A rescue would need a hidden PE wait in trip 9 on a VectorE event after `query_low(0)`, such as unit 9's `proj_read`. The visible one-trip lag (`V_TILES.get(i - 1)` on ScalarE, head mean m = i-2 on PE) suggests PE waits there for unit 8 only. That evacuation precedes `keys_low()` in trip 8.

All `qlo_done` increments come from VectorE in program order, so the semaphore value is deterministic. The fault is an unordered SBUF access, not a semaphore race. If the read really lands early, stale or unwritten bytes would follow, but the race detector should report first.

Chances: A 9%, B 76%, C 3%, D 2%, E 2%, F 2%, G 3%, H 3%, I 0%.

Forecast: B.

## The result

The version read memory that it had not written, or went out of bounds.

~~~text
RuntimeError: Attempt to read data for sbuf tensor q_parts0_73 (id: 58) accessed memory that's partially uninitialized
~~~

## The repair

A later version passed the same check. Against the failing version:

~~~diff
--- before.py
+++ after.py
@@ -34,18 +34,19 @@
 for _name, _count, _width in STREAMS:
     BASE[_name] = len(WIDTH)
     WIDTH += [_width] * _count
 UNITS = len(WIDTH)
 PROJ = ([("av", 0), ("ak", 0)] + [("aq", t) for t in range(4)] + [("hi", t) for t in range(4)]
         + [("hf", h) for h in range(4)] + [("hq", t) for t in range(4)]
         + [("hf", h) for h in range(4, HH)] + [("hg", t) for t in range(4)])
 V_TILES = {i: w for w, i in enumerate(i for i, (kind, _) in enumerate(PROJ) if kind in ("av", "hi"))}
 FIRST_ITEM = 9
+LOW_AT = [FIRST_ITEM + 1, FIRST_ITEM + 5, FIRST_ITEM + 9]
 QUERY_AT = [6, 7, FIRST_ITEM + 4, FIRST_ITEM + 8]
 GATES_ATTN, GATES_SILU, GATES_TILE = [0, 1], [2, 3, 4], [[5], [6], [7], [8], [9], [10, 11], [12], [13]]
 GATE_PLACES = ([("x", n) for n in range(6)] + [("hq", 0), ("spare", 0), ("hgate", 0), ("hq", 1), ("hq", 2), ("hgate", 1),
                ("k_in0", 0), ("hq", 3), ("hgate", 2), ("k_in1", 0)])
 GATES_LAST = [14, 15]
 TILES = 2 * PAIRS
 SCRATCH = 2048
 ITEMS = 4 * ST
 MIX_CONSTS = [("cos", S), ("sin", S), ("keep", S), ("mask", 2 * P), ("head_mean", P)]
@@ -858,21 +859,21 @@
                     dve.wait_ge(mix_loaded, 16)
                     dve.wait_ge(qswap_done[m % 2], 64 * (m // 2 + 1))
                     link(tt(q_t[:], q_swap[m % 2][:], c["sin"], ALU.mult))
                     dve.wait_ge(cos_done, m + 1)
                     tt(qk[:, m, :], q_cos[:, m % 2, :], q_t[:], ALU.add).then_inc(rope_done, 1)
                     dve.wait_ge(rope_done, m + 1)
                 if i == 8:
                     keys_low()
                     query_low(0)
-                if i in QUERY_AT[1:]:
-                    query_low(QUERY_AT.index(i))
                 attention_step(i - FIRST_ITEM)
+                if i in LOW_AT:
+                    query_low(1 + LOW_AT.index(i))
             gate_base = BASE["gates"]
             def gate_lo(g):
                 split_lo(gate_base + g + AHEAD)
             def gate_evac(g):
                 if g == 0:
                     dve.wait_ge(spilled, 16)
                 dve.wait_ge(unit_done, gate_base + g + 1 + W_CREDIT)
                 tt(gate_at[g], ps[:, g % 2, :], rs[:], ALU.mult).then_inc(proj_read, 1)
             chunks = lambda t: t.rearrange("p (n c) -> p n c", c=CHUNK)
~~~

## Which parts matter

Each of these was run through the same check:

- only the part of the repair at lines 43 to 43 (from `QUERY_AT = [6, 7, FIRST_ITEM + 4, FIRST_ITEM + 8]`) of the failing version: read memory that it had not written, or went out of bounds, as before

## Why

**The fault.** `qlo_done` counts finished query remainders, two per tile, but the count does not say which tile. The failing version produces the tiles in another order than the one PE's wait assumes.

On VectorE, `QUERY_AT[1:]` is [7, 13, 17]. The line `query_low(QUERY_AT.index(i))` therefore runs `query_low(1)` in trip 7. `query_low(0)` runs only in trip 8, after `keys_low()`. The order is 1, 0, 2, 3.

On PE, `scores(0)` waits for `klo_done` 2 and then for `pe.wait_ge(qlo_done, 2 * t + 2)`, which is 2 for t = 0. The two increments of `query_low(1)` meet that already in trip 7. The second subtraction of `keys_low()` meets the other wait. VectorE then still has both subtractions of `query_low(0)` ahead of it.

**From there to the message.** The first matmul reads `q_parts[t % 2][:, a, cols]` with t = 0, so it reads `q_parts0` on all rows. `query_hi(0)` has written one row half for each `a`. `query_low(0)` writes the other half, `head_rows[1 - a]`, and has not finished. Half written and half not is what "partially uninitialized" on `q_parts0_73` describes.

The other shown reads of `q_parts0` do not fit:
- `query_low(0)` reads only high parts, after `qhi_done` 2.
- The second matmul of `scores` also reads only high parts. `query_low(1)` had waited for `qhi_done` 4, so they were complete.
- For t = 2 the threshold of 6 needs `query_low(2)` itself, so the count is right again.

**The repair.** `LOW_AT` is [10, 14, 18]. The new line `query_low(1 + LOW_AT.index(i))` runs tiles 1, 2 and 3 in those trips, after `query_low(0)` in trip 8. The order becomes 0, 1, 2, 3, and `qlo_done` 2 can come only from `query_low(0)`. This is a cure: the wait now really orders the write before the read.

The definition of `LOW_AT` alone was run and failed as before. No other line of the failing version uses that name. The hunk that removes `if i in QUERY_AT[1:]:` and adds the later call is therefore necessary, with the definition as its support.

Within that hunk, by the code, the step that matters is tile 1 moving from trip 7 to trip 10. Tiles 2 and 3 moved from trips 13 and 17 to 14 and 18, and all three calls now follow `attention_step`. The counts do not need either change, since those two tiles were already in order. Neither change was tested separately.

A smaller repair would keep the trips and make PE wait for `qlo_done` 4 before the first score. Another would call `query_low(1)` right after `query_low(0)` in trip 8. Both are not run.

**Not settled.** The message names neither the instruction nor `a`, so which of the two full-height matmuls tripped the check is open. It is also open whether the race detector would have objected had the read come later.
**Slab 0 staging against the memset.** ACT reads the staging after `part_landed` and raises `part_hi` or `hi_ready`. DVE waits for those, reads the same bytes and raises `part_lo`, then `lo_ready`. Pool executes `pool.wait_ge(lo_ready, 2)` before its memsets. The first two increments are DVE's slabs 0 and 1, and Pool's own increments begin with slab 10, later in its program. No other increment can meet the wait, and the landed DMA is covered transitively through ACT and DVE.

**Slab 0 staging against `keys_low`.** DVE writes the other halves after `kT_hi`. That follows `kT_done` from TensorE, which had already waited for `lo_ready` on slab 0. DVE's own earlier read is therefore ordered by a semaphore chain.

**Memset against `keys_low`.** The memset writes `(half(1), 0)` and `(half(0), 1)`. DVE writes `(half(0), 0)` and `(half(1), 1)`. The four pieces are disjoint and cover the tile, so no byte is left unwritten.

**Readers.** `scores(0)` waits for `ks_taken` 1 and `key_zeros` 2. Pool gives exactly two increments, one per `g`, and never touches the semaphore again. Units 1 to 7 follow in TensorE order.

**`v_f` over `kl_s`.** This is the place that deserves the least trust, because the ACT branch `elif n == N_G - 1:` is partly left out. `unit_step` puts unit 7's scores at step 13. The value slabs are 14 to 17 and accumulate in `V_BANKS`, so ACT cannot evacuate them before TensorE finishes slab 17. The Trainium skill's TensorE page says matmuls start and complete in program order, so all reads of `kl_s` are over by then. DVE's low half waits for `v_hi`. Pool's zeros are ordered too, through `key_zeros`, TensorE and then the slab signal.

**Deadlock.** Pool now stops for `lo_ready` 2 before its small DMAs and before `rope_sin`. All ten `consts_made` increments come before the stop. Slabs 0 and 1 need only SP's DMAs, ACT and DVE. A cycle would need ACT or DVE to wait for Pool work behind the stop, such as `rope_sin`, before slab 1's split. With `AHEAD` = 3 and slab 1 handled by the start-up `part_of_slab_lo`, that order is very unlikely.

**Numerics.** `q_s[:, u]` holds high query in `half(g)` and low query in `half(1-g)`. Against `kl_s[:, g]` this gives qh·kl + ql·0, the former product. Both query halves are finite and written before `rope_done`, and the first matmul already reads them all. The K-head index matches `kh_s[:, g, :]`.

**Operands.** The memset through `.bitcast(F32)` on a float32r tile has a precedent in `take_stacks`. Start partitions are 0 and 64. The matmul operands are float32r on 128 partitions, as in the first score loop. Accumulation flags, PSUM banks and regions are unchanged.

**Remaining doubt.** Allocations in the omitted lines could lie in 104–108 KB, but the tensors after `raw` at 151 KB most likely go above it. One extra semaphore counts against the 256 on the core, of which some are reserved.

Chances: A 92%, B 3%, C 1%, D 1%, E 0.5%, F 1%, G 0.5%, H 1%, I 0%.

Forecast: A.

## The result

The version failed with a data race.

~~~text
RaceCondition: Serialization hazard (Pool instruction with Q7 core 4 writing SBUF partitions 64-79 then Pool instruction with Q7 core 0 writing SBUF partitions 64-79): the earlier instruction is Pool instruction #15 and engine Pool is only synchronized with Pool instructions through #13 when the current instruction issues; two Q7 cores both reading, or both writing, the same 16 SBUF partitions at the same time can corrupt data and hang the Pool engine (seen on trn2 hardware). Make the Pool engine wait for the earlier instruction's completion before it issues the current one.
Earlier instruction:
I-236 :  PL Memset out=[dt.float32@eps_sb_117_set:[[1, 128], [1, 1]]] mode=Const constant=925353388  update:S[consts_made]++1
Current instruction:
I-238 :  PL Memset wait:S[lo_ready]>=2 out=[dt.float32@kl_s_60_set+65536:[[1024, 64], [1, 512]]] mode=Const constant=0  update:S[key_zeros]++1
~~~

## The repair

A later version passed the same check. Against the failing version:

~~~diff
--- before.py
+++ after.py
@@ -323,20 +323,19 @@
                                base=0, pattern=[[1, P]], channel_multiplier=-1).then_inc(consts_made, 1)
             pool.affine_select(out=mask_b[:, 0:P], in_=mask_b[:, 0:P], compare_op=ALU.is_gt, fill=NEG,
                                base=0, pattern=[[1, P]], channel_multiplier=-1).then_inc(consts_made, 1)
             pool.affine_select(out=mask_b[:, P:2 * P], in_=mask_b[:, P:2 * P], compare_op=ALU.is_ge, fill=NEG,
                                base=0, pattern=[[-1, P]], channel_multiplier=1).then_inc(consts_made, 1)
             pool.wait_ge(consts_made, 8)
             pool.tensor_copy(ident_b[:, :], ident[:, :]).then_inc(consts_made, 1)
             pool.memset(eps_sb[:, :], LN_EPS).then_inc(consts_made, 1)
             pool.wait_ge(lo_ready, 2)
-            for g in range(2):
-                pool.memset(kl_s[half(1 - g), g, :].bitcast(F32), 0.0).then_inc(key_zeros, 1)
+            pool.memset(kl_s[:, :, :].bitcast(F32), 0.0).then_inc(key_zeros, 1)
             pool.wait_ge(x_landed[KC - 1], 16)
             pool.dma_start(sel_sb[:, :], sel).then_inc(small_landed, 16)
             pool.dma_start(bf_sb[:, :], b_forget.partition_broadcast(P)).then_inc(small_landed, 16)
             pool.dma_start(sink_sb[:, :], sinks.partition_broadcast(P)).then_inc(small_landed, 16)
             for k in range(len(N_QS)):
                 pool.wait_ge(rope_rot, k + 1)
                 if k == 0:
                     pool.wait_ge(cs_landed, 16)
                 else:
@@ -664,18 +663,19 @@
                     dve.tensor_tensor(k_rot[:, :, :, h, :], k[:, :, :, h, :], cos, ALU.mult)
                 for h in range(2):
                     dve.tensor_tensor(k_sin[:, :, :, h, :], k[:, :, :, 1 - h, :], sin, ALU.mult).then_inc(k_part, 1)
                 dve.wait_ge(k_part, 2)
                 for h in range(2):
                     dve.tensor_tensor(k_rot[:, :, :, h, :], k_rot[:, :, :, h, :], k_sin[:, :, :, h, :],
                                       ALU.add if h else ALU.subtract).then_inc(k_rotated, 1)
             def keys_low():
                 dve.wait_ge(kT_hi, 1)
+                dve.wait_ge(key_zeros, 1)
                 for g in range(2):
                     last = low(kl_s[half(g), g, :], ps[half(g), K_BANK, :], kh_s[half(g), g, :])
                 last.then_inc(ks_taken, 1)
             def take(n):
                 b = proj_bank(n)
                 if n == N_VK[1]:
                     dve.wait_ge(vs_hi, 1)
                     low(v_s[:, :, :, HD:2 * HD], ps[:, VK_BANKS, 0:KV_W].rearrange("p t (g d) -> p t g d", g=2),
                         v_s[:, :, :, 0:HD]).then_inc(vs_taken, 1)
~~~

- WHAT IS NEEDED -
In the entries above, restate word for word the lines between the one holding "before the read." and the one holding "The definition of", inclusive, and nothing besides.

- RESULT BELOW -
**The repair.** `LOW_AT` is [10, 14, 18]. The new line `query_low(1 + LOW_AT.index(i))` runs tiles 1, 2 and 3 in those trips, after `query_low(0)` in trip 8. The order becomes 0, 1, 2, 3, and `qlo_done` 2 can come only from `query_low(0)`. This is a cure: the wait now really orders the write before the read.

The definition of `LOW_AT` alone was run and failed as before. No other line of the failing version uses that name. The hunk that removes `if i in QUERY_AT[1:]:` and adds the later call is therefore necessary, with the definition as its support.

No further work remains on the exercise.